[Dataset records]
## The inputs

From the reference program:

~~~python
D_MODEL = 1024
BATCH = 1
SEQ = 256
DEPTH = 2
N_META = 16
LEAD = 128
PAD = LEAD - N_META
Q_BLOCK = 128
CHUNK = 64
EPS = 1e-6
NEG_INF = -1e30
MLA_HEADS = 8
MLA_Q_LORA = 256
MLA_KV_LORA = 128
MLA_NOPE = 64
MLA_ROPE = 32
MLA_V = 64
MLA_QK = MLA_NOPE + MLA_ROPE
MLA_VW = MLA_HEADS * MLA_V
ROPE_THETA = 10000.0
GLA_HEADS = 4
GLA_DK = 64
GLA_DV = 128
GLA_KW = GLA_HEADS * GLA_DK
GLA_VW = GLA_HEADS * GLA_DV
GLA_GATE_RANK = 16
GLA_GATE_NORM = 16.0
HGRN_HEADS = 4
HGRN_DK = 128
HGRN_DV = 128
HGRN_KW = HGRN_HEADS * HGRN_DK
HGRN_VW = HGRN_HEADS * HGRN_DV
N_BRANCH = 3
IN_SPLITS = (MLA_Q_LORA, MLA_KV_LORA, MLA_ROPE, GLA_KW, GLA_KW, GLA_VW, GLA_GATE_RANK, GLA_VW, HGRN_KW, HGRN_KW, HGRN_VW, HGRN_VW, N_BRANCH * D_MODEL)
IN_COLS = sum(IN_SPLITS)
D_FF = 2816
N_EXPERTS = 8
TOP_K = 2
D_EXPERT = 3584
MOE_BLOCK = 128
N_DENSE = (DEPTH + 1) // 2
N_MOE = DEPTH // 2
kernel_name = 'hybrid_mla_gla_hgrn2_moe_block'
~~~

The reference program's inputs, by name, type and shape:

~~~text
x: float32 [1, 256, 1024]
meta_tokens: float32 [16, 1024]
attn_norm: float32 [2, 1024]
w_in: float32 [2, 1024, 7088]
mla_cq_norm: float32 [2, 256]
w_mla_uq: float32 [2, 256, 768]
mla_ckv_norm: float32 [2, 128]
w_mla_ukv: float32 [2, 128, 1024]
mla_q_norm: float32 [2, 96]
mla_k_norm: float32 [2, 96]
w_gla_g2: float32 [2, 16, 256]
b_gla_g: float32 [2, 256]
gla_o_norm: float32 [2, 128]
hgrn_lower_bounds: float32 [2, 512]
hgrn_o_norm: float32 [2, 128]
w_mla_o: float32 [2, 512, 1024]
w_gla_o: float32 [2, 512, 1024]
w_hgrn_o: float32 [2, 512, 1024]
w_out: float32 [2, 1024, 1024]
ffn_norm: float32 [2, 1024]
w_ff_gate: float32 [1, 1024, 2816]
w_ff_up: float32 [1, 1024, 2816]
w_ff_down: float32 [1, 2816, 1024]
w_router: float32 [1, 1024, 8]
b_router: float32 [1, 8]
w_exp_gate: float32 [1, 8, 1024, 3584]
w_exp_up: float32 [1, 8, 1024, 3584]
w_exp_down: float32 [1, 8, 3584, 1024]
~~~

---

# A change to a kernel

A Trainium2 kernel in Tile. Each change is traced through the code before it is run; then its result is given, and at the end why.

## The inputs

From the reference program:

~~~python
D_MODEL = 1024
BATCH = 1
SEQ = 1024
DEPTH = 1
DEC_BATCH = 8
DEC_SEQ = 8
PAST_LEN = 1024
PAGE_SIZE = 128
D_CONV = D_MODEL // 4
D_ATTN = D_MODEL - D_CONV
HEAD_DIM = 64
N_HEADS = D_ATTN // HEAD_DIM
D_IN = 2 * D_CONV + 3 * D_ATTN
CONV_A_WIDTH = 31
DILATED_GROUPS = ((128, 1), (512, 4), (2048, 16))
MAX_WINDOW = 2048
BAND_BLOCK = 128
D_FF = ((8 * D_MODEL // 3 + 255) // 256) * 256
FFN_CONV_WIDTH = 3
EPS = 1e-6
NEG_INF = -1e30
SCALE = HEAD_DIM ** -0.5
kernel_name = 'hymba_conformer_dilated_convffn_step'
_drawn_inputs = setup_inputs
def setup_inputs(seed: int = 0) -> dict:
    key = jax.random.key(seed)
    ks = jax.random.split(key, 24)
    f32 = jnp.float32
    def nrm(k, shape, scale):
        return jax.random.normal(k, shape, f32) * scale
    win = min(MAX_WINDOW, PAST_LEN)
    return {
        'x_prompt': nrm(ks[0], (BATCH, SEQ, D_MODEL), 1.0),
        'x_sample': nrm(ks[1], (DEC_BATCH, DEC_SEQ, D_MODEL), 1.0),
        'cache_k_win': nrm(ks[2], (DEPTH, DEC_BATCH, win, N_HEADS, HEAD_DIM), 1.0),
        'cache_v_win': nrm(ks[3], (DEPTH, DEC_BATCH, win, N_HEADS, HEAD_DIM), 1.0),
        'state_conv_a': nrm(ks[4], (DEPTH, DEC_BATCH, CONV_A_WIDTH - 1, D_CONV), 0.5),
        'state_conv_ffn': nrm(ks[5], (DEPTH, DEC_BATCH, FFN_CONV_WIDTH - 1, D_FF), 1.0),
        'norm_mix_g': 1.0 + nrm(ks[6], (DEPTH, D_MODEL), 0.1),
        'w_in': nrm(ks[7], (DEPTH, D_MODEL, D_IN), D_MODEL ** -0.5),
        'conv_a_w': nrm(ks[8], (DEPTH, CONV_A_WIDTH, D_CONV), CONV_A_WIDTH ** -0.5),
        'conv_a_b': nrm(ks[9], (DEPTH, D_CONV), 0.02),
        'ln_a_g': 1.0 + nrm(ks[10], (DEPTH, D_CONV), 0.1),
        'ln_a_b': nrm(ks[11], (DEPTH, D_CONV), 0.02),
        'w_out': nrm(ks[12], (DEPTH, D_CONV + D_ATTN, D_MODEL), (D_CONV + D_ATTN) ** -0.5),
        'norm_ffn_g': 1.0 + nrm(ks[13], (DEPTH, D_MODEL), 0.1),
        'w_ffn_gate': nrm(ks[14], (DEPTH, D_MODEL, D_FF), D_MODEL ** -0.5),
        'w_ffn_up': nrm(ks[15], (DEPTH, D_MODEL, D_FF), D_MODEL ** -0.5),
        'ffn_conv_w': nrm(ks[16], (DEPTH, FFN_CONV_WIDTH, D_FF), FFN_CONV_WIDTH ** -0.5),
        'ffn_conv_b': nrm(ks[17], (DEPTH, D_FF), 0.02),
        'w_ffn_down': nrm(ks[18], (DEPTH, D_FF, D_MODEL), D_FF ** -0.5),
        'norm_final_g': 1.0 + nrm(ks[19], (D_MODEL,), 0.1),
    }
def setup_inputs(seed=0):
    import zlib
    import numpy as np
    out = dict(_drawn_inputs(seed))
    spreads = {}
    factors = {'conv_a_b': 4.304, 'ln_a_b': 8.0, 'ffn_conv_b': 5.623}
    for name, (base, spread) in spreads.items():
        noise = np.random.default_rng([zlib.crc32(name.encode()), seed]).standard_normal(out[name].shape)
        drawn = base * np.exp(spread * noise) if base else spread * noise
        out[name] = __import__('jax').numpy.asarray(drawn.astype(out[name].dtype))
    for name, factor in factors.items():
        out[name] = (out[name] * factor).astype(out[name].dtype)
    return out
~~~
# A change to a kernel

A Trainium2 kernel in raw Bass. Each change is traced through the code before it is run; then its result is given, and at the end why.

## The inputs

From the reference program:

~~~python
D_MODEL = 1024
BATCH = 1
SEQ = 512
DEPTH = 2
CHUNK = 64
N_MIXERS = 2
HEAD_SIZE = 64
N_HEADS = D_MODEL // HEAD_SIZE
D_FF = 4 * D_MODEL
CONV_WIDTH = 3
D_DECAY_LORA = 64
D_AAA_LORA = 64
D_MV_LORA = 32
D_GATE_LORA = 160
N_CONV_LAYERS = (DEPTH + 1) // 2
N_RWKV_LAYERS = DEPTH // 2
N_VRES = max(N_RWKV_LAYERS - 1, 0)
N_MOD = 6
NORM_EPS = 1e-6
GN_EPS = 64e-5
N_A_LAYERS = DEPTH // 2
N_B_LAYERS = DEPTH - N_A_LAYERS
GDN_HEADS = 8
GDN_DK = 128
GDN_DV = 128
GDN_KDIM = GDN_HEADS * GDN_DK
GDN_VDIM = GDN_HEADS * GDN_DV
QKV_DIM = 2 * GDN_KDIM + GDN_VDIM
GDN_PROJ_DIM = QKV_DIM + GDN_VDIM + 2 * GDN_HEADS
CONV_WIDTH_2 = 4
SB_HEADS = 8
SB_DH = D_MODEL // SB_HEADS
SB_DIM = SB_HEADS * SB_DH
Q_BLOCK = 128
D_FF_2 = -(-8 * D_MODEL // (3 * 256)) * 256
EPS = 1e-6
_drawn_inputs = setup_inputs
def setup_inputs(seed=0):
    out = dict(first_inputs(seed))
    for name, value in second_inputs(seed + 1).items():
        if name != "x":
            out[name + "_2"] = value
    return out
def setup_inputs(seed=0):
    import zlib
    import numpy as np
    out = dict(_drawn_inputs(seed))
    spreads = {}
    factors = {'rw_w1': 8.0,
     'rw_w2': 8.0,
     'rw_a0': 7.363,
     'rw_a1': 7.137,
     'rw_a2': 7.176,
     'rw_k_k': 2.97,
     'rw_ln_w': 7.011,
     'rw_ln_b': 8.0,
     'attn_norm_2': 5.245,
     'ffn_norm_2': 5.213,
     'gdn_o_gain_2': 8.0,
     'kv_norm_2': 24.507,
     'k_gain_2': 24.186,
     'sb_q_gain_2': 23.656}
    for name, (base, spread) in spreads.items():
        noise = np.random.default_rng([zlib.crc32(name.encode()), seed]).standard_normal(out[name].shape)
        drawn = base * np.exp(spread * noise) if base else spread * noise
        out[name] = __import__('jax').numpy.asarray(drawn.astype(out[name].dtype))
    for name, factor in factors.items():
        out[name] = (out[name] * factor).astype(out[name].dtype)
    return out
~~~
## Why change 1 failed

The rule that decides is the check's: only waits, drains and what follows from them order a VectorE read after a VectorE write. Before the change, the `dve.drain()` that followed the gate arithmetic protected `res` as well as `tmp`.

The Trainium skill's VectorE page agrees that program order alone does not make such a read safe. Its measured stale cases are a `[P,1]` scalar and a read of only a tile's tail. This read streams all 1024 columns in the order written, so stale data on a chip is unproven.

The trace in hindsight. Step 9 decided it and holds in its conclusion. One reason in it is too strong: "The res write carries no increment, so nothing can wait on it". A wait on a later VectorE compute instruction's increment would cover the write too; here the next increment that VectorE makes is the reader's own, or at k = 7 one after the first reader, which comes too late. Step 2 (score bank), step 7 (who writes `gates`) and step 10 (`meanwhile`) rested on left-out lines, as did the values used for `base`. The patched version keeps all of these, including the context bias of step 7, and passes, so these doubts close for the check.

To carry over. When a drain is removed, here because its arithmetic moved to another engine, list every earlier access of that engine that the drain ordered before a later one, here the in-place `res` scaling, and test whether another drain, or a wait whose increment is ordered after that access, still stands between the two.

==

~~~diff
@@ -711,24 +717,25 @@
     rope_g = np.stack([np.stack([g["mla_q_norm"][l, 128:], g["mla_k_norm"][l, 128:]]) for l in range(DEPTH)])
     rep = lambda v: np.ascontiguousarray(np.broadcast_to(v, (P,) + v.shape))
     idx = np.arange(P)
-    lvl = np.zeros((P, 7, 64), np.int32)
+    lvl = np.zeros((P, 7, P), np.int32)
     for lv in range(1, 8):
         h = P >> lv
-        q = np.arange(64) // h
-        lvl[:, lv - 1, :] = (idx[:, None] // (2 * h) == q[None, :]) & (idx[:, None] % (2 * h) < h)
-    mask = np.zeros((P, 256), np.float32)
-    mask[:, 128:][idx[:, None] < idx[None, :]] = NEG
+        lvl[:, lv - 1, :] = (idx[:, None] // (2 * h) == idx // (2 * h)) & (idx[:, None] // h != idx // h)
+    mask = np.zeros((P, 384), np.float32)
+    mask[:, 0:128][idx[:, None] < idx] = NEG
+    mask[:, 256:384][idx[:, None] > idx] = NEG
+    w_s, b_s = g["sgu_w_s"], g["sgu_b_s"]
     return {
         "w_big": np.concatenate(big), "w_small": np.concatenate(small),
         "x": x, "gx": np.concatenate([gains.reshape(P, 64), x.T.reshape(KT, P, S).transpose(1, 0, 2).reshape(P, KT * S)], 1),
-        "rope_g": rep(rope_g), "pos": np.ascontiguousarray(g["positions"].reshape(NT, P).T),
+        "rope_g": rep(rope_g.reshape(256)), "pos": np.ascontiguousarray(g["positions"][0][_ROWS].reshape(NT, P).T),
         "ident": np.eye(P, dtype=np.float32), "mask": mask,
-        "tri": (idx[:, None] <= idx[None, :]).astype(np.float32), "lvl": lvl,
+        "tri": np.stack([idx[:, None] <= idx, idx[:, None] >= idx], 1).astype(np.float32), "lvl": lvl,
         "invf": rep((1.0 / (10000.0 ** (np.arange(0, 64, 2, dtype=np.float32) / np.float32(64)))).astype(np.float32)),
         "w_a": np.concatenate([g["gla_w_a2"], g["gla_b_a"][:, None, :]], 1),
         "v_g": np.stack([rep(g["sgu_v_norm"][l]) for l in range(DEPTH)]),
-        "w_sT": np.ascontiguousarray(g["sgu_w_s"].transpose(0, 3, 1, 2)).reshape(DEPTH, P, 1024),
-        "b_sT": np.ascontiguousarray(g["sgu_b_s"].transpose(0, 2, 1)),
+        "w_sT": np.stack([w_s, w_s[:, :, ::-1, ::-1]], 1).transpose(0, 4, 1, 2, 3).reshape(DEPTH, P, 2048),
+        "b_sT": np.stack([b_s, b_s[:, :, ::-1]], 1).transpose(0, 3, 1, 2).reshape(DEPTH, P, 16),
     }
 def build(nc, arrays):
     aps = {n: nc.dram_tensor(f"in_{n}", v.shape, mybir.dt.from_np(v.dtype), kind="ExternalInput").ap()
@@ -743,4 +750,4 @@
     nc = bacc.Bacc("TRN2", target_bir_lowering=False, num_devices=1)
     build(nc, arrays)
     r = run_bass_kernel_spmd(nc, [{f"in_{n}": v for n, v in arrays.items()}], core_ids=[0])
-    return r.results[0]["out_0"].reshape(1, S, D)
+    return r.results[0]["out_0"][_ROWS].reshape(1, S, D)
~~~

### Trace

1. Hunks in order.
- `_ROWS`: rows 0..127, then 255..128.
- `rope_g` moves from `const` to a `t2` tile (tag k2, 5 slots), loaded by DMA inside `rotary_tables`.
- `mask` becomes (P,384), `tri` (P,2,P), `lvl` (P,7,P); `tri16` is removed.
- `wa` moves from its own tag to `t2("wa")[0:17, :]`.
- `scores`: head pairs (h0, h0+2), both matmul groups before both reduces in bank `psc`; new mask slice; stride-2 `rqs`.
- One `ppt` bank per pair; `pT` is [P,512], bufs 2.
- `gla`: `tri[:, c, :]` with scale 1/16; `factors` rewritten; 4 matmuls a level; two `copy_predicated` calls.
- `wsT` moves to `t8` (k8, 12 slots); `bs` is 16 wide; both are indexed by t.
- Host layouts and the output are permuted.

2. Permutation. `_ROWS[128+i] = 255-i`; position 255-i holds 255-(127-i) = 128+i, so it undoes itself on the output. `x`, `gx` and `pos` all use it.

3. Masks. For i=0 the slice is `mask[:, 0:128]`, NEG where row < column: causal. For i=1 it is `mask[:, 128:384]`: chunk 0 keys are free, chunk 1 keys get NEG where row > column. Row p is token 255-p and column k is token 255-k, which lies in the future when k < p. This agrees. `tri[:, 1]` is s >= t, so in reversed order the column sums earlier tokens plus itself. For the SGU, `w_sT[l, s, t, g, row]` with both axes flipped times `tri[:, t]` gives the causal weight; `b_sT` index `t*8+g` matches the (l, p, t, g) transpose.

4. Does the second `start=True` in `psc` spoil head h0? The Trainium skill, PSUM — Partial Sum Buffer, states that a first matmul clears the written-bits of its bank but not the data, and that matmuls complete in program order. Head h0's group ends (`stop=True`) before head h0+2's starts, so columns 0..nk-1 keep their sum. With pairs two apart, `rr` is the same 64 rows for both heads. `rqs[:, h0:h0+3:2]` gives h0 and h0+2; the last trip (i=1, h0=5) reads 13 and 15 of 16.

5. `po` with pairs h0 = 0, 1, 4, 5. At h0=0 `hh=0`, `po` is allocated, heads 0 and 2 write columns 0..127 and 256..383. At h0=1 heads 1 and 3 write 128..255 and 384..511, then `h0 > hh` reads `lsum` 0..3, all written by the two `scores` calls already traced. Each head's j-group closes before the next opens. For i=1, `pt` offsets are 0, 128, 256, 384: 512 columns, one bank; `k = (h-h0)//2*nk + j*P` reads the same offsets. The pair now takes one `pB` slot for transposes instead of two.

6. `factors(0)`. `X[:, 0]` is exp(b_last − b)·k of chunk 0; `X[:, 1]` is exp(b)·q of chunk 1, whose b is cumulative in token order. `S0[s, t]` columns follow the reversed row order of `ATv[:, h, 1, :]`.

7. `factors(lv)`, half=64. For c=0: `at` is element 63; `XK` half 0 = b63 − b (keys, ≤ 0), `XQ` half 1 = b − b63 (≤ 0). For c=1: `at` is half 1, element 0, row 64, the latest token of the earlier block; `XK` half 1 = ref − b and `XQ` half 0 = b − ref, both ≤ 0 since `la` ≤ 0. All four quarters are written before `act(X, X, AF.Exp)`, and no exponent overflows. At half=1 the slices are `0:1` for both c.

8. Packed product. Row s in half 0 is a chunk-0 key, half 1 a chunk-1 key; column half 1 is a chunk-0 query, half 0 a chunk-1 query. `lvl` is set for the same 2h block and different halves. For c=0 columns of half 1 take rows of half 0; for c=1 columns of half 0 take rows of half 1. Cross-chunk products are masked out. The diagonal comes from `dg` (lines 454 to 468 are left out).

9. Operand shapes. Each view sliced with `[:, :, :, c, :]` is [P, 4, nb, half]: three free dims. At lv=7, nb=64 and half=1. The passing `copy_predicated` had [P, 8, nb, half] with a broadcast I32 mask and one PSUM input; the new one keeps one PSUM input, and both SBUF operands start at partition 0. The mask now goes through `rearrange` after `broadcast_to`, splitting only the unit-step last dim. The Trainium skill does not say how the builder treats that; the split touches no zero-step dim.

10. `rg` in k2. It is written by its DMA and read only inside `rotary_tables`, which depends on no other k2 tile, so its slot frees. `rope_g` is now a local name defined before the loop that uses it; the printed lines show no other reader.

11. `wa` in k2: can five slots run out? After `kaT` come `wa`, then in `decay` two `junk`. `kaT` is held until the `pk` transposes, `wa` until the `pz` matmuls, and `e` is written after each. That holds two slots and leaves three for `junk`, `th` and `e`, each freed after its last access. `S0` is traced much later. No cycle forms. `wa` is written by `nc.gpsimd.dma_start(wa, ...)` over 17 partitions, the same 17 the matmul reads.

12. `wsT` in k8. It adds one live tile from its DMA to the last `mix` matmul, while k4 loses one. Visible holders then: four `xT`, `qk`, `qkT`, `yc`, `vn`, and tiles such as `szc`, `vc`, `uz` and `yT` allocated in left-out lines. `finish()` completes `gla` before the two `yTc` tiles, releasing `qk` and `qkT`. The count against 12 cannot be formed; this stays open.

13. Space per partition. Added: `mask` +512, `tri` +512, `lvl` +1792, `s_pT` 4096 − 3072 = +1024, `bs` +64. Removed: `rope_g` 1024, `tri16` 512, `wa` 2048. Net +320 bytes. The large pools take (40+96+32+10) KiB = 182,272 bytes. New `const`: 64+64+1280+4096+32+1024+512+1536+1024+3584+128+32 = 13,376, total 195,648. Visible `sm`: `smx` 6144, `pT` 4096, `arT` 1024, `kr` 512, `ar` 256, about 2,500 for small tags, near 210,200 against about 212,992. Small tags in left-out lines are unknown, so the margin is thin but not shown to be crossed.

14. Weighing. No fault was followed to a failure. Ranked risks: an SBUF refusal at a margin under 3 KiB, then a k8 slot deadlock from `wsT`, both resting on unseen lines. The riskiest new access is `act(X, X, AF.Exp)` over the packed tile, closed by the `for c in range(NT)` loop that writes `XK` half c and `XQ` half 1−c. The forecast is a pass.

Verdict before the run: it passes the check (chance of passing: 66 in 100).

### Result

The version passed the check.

** WORK ORDER **
The answer must consist of every line from the entries that holds the string "slots".

** TASK OUTPUT **
- `rope_g` moves from `const` to a `t2` tile (tag k2, 5 slots), loaded by DMA inside `rotary_tables`.
- `wsT` moves to `t8` (k8, 12 slots); `bs` is 16 wide; both are indexed by t.
11. `wa` in k2: can five slots run out? After `kaT` come `wa`, then in `decay` two `junk`. `kaT` is held until the `pk` transposes, `wa` until the `pz` matmuls, and `e` is written after each. That holds two slots and leaves three for `junk`, `th` and `e`, each freed after its last access. `S0` is traced much later. No cycle forms. `wa` is written by `nc.gpsimd.dma_start(wa, ...)` over 17 partitions, the same 17 the matmul reads.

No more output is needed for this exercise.